## What you have to do:
The job is to find each line in the entries holding the string "noise" and copy that line.

## Records for this exercise:

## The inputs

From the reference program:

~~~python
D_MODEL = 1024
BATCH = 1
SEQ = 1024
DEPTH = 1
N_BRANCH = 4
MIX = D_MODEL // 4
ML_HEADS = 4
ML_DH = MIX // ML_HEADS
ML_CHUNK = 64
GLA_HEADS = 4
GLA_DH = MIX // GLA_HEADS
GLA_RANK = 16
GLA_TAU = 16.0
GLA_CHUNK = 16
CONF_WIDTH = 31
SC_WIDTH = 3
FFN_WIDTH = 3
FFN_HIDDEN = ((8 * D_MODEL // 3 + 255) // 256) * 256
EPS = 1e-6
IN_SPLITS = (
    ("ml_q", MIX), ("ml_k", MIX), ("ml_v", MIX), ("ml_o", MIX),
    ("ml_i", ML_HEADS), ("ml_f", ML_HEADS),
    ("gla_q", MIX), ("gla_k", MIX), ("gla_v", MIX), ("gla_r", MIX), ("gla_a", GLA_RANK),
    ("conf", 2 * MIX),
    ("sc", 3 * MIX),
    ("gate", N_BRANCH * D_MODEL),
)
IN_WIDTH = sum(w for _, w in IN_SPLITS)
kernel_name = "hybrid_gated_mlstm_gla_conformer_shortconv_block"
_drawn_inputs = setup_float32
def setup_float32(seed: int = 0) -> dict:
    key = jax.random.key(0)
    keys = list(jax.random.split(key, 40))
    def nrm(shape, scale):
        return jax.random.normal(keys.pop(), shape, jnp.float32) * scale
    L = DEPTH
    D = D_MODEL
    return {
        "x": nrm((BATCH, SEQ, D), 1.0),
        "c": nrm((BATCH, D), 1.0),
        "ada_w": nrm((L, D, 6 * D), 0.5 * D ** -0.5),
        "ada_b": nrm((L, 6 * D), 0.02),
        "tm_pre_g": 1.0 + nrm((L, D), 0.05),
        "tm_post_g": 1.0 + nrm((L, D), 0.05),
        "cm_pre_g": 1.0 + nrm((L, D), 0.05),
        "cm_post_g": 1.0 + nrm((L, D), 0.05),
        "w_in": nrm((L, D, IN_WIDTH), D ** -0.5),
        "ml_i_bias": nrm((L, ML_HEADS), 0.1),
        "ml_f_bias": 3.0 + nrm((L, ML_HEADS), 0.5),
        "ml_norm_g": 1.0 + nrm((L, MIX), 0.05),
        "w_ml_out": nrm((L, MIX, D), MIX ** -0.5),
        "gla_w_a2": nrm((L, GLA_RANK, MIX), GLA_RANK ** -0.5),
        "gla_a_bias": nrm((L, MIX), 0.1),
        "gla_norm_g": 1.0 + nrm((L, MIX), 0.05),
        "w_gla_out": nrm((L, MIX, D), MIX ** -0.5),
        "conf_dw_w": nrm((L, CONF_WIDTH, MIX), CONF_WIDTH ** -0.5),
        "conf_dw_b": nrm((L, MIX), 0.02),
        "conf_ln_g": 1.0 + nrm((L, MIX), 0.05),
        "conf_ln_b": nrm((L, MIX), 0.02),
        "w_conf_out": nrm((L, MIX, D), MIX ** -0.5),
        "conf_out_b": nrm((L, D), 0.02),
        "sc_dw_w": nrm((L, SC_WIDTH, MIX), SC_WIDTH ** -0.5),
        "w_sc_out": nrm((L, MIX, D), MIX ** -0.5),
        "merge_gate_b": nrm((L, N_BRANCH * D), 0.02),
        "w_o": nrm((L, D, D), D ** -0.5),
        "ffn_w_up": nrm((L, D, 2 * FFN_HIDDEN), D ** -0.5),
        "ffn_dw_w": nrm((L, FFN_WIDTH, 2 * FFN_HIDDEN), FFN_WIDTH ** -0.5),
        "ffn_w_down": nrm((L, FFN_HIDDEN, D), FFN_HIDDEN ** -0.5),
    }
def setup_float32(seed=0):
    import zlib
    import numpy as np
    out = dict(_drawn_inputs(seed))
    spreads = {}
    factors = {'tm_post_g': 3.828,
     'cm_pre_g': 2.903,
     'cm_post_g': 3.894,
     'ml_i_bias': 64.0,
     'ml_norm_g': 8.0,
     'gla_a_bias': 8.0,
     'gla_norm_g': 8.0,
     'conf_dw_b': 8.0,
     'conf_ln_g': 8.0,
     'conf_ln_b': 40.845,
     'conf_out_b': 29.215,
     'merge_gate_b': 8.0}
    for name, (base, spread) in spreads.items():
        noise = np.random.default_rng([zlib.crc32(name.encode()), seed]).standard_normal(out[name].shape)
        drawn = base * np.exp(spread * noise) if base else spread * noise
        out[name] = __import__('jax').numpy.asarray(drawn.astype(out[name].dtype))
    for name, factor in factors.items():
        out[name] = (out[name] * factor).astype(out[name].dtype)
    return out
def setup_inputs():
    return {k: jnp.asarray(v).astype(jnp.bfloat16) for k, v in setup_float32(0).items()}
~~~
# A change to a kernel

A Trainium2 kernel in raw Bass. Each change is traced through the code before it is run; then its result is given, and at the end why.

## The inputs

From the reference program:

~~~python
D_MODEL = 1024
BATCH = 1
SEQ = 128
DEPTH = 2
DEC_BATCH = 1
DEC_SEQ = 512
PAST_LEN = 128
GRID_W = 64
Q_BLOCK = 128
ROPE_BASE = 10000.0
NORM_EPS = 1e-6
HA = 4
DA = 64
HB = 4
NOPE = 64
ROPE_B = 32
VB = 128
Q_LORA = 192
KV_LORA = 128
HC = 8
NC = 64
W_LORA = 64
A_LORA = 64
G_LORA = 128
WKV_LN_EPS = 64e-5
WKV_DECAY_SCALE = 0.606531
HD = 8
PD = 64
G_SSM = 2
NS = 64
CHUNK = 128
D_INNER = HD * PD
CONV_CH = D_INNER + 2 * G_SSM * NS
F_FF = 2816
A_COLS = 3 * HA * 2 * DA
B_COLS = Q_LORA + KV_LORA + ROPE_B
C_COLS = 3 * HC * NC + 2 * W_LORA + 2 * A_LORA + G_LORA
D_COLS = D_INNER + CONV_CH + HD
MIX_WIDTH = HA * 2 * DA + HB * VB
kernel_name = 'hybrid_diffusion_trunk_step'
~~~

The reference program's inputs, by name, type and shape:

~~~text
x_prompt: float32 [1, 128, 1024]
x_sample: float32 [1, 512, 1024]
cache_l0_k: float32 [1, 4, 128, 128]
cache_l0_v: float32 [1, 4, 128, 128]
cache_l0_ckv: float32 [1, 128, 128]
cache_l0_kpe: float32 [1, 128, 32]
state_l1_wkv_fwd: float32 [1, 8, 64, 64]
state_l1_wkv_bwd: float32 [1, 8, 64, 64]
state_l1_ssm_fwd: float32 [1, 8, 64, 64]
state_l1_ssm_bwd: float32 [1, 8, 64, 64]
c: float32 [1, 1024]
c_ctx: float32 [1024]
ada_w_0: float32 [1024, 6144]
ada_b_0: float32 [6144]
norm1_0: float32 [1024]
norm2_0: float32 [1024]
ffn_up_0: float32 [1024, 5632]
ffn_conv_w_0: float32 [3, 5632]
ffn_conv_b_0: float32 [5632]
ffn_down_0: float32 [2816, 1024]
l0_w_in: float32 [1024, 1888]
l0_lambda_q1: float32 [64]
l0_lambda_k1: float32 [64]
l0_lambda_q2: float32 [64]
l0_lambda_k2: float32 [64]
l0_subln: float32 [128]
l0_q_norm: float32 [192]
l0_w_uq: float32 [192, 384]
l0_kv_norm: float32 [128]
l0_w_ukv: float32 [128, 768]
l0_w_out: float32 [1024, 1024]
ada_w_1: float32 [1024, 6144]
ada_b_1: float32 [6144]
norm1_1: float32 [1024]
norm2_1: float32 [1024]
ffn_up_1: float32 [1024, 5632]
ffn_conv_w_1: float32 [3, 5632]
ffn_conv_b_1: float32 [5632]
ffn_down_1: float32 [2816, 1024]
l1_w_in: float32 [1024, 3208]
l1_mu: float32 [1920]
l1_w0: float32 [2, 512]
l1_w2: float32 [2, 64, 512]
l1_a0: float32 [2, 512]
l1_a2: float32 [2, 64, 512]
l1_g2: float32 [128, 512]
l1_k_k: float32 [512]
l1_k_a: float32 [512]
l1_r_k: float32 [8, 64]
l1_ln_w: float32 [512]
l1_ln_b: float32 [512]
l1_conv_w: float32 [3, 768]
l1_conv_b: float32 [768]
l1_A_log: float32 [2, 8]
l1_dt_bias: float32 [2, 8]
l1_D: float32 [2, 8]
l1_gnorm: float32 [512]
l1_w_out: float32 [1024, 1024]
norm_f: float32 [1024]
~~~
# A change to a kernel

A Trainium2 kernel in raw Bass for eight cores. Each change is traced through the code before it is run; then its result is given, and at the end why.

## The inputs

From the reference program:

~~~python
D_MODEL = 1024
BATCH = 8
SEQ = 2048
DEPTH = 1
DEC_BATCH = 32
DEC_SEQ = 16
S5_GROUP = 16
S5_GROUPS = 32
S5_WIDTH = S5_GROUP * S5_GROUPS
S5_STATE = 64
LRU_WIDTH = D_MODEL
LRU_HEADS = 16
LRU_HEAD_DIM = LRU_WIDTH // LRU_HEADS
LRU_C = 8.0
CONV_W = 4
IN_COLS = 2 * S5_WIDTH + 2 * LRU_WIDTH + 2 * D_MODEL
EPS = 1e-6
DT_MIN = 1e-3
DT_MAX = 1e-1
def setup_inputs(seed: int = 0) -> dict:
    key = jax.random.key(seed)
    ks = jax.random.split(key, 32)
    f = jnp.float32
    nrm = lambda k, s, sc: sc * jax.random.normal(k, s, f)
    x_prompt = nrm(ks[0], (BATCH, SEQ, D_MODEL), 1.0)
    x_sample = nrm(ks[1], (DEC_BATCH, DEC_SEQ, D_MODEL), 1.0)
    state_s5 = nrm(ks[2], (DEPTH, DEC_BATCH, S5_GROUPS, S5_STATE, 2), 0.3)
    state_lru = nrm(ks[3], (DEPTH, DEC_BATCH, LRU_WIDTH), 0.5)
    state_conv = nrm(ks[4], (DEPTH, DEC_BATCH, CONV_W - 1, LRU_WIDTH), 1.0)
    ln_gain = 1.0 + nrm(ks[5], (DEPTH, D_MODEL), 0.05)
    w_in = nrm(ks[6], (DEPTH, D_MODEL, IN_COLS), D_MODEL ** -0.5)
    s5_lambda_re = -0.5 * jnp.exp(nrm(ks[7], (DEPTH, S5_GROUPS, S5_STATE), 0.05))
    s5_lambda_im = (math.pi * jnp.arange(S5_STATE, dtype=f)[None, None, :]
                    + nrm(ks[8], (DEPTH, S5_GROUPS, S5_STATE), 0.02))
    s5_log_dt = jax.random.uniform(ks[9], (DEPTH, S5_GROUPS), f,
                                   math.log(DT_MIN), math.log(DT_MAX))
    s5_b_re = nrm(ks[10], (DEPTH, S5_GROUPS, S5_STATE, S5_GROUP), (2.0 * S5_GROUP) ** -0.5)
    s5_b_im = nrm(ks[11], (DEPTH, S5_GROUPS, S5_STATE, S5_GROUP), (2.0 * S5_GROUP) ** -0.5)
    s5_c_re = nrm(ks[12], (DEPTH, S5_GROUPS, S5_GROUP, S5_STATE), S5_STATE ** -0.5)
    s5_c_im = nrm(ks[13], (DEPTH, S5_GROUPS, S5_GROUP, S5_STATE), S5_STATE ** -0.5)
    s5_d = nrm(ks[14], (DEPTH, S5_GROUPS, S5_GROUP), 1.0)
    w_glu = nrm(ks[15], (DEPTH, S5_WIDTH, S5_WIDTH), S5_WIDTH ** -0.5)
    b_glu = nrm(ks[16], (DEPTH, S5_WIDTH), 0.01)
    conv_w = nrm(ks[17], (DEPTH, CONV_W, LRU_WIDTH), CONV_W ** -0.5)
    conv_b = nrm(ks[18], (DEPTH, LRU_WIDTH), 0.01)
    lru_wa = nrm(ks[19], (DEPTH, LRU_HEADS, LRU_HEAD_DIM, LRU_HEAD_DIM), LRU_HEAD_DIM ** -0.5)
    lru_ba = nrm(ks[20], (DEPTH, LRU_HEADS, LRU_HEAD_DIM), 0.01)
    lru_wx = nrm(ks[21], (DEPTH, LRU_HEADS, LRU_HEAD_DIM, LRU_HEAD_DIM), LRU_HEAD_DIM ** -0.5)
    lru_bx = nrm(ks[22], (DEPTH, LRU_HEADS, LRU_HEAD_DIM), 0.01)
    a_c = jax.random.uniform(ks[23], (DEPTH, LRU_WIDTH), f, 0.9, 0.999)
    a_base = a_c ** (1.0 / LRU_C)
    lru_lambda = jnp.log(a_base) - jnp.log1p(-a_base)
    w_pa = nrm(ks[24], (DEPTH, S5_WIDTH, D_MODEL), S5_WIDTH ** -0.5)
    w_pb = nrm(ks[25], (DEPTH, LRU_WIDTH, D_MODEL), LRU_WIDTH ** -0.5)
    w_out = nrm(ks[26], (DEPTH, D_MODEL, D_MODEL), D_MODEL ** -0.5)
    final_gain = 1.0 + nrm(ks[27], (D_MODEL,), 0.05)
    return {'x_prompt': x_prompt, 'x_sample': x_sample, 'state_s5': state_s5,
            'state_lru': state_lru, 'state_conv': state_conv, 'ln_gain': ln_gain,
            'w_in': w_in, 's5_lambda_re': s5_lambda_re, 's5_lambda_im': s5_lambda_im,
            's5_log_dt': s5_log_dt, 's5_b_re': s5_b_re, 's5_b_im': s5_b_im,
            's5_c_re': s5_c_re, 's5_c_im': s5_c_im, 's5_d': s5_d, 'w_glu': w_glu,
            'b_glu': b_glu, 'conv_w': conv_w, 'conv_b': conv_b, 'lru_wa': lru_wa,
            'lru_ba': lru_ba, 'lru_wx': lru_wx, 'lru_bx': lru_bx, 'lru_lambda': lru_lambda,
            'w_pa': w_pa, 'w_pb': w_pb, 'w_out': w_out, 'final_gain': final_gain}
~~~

## Written reply:
        noise = np.random.default_rng([zlib.crc32(name.encode()), seed]).standard_normal(out[name].shape)
        drawn = base * np.exp(spread * noise) if base else spread * noise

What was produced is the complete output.